» TASK PROMPT
Go over the lines below, and when one contains the word "offset", copy it.

» Saved data entries
▬▬▬▬▬▬▬▬▬▬

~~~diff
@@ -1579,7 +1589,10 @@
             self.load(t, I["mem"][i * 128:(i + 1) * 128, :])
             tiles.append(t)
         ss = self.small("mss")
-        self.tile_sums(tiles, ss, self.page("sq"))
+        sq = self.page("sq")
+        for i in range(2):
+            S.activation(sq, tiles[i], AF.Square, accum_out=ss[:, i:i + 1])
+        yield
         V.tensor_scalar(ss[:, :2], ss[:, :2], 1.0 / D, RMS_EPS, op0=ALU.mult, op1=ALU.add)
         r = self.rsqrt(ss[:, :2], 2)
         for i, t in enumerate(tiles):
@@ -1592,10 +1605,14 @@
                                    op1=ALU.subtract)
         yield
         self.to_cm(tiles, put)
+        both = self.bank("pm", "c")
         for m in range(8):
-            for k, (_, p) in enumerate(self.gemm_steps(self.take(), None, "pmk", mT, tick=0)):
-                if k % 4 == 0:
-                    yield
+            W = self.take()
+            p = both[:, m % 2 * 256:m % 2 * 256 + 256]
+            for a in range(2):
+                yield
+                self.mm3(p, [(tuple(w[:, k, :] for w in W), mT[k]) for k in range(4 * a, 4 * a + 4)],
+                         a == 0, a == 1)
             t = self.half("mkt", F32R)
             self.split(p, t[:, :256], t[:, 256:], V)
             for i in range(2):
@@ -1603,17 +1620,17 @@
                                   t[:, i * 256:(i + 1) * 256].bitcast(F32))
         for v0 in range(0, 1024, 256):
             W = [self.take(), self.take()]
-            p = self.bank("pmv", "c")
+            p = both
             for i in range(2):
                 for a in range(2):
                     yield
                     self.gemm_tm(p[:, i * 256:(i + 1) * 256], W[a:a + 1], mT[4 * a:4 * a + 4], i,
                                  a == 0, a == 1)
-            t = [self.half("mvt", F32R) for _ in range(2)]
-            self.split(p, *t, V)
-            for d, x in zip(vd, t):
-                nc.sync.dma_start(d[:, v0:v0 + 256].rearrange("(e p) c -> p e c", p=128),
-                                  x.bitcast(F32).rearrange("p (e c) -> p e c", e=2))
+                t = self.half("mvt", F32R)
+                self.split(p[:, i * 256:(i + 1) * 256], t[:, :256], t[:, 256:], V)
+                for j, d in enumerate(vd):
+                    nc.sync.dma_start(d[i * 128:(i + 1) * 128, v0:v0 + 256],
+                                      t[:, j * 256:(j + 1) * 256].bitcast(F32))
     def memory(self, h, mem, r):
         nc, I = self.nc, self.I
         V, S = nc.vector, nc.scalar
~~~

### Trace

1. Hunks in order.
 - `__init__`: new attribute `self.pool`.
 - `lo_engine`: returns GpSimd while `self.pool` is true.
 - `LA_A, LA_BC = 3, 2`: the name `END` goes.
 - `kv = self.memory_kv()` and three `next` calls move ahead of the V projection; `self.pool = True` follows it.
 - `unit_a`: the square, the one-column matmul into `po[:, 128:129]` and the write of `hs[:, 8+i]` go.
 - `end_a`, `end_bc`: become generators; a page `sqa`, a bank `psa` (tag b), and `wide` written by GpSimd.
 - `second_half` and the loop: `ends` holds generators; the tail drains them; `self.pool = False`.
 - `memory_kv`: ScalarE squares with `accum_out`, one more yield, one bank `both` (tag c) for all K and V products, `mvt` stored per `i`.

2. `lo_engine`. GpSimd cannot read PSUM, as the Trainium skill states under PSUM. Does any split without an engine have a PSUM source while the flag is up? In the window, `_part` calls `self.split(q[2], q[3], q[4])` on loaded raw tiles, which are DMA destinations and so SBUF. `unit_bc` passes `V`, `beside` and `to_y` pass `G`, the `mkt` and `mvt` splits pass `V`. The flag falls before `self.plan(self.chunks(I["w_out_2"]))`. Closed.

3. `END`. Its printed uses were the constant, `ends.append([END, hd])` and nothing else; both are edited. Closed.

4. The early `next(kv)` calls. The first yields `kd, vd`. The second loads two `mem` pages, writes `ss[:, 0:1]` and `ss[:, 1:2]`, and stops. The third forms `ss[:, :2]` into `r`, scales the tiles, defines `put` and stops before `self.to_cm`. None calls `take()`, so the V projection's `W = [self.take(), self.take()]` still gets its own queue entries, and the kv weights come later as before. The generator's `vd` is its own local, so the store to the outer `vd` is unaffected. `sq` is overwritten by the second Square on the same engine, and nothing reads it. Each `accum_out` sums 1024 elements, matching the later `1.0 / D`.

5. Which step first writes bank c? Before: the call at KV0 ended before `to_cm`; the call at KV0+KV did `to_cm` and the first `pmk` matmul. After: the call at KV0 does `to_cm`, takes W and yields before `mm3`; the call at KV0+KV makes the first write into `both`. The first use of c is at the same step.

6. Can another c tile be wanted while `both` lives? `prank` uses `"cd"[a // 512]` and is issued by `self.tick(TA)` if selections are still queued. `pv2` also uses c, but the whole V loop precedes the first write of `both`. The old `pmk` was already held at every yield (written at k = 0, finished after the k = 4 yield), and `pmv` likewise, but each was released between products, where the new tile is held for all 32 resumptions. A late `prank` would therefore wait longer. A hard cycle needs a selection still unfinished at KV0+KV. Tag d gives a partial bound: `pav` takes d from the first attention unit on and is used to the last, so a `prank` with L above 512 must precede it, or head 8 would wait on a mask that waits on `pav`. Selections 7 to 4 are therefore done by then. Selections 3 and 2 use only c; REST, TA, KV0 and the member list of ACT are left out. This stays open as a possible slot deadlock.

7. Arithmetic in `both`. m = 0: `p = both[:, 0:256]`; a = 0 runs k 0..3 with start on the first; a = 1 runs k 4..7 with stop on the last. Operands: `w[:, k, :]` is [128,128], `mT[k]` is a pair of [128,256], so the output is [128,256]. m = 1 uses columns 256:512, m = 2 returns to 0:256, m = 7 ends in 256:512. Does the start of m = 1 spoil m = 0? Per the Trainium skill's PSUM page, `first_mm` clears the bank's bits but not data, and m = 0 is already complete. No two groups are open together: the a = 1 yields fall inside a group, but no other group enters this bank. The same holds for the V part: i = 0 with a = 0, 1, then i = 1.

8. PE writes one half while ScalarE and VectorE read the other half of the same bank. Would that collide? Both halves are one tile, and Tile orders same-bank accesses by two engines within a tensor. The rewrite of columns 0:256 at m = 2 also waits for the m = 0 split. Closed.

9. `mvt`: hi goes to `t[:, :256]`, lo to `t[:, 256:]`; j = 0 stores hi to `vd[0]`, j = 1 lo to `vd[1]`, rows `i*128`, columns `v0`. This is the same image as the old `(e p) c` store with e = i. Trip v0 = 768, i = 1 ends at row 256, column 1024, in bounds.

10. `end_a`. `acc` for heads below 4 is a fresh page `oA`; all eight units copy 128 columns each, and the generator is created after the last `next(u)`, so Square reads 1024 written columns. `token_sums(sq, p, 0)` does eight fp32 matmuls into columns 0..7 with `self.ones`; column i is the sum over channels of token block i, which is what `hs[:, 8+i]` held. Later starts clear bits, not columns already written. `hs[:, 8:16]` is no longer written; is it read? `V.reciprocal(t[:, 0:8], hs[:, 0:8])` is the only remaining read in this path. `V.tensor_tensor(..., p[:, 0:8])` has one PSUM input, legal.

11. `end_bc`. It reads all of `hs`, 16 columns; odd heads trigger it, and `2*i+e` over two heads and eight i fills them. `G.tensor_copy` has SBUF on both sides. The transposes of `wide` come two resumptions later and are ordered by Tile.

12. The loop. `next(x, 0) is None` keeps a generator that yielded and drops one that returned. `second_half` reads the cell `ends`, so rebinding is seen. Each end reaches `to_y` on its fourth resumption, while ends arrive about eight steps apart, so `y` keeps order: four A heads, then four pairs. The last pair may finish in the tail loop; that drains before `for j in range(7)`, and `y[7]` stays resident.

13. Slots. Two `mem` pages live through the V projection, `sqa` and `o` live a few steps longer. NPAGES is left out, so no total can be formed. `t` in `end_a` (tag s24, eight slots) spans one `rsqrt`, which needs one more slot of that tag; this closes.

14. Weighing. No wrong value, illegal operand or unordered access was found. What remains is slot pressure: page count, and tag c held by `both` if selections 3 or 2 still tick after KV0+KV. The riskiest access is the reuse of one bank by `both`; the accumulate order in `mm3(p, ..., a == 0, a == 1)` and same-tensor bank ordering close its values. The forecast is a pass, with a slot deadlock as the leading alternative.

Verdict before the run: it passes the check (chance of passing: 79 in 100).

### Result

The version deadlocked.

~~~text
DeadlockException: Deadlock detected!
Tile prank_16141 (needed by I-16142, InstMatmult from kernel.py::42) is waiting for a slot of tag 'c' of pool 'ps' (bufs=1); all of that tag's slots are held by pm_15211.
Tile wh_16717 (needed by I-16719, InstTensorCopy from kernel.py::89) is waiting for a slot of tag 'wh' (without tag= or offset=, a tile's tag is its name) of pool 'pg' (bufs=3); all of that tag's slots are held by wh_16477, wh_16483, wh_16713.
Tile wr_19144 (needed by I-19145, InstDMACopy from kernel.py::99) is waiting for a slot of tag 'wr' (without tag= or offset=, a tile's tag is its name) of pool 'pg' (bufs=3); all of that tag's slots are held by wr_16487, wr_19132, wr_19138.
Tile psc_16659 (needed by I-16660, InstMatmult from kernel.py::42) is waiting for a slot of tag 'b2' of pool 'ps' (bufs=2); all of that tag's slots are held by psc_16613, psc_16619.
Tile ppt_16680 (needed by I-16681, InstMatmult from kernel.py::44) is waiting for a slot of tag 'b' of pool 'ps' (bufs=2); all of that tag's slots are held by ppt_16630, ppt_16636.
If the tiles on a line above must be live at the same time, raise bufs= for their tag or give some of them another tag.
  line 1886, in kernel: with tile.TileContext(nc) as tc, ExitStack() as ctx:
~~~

▬▬▬▬▬▬▬▬▬▬

» TASK RESULT
Tile wh_16717 (needed by I-16719, InstTensorCopy from kernel.py::89) is waiting for a slot of tag 'wh' (without tag= or offset=, a tile's tag is its name) of pool 'pg' (bufs=3); all of that tag's slots are held by wh_16477, wh_16483, wh_16713.
Tile wr_19144 (needed by I-19145, InstDMACopy from kernel.py::99) is waiting for a slot of tag 'wr' (without tag= or offset=, a tile's tag is its name) of pool 'pg' (bufs=3); all of that tag's slots are held by wr_16487, wr_19132, wr_19138.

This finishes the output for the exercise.